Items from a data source
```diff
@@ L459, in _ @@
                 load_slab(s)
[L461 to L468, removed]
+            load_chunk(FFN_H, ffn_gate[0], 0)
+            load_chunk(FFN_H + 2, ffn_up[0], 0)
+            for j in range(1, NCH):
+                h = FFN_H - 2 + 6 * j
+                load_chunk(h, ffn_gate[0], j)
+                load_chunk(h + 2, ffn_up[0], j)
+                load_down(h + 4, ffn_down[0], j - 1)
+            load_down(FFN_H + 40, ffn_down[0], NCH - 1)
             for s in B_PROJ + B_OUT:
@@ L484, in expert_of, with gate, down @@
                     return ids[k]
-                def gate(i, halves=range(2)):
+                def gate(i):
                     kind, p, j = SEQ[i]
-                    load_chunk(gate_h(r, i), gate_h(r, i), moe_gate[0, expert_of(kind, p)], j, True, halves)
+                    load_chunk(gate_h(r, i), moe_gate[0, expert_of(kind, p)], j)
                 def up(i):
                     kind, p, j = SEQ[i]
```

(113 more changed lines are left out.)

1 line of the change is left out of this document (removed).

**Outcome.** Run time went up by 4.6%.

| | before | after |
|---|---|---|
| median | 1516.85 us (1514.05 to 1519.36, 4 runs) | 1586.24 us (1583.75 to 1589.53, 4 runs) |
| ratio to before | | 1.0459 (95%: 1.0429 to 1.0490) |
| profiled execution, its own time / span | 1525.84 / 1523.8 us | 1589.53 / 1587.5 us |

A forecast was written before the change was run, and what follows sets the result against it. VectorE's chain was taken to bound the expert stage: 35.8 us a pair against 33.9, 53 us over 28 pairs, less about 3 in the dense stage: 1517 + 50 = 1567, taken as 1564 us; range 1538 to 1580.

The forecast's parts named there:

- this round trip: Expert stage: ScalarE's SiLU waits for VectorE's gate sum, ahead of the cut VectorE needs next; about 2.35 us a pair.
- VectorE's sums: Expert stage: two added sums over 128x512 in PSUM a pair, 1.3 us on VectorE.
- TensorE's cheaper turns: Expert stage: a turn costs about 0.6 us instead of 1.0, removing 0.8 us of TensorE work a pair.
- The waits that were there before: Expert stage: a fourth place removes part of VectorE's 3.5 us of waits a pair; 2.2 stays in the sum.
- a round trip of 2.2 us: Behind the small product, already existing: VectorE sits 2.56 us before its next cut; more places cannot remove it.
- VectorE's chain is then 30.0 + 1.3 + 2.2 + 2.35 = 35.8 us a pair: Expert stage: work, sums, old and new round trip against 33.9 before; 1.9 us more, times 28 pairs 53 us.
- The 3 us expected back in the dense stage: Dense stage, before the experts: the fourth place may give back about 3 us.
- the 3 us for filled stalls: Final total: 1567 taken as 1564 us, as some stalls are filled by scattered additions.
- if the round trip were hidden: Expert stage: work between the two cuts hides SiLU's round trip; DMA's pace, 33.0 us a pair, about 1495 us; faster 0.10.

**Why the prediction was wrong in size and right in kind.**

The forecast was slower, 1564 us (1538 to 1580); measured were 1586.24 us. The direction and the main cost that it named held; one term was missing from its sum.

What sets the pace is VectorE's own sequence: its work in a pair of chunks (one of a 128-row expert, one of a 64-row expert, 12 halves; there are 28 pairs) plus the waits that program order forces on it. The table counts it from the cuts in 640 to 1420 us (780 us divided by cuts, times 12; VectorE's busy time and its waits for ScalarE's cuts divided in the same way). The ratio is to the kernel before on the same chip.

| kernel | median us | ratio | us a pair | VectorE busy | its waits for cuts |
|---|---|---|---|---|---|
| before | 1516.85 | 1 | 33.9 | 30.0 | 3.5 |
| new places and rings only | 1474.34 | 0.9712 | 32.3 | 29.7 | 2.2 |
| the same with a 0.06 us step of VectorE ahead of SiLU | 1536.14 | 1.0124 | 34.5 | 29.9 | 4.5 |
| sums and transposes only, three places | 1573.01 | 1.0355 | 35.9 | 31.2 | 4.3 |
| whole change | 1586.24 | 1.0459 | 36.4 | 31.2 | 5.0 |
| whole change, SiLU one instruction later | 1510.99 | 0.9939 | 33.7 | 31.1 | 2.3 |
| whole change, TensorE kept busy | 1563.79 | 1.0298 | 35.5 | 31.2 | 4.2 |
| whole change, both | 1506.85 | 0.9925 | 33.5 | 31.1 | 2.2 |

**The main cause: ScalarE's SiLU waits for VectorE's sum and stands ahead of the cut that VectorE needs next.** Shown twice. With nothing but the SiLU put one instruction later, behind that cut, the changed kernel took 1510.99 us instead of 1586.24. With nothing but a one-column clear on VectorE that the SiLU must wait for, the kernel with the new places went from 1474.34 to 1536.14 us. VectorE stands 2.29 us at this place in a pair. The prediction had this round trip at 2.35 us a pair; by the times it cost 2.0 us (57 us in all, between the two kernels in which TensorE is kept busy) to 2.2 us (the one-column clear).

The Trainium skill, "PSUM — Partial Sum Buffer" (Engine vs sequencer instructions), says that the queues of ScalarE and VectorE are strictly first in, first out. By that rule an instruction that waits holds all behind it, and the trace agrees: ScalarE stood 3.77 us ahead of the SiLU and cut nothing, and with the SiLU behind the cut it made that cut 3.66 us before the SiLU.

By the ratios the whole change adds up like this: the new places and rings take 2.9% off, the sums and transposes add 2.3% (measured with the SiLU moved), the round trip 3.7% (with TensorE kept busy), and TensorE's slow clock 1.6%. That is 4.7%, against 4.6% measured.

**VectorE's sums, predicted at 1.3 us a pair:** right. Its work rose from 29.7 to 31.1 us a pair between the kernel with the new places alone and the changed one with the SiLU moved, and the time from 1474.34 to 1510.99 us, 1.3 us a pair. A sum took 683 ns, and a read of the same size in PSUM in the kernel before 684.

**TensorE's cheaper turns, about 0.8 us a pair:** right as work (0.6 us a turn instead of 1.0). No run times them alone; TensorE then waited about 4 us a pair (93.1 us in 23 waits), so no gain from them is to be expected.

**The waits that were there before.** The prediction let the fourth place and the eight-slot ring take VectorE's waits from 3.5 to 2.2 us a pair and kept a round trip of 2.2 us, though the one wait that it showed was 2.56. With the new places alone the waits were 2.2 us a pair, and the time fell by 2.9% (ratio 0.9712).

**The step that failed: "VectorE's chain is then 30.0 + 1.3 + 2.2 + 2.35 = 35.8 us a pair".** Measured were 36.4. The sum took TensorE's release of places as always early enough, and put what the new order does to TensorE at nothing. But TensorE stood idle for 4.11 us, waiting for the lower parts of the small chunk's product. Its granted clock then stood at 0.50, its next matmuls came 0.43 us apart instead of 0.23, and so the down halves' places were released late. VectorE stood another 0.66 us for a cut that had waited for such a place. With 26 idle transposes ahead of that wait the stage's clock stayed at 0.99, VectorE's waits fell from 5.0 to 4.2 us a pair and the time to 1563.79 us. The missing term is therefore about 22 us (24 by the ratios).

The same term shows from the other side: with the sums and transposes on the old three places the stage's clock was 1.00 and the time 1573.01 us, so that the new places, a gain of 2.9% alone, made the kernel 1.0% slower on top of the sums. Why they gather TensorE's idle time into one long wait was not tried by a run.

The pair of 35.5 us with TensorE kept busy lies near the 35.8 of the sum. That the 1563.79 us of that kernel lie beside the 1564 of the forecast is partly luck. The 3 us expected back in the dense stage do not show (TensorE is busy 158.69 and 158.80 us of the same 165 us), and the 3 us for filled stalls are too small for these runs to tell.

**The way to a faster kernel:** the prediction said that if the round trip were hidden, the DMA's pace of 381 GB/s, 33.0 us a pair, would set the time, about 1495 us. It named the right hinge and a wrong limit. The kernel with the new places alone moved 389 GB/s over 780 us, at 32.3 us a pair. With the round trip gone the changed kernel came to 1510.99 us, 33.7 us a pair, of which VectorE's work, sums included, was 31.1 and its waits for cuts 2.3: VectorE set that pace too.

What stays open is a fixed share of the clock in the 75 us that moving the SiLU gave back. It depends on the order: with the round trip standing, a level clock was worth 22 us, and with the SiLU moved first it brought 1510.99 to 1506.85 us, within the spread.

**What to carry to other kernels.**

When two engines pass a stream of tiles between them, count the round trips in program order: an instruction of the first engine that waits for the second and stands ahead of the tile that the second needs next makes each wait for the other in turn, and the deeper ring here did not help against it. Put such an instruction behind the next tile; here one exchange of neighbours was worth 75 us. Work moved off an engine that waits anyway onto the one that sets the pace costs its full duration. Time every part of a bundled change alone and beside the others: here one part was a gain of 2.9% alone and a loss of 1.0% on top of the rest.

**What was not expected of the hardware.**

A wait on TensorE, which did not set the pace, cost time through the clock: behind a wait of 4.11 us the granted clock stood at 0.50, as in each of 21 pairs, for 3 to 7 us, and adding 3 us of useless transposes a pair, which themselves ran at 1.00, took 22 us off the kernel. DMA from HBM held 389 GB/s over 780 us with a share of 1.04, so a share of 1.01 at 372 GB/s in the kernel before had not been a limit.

## Exercise objective:
Starting at the line above that contains "before | after |", repeat each line exactly up to and including the line that contains "The forecast's parts", and stop there.

## Answer section:
| | before | after |
|---|---|---|
| median | 1516.85 us (1514.05 to 1519.36, 4 runs) | 1586.24 us (1583.75 to 1589.53, 4 runs) |
| ratio to before | | 1.0459 (95%: 1.0429 to 1.0490) |
| profiled execution, its own time / span | 1525.84 / 1523.8 us | 1589.53 / 1587.5 us |

A forecast was written before the change was run, and what follows sets the result against it. VectorE's chain was taken to bound the expert stage: 35.8 us a pair against 33.9, 53 us over 28 pairs, less about 3 in the dense stage: 1517 + 50 = 1567, taken as 1564 us; range 1538 to 1580.

The forecast's parts named there:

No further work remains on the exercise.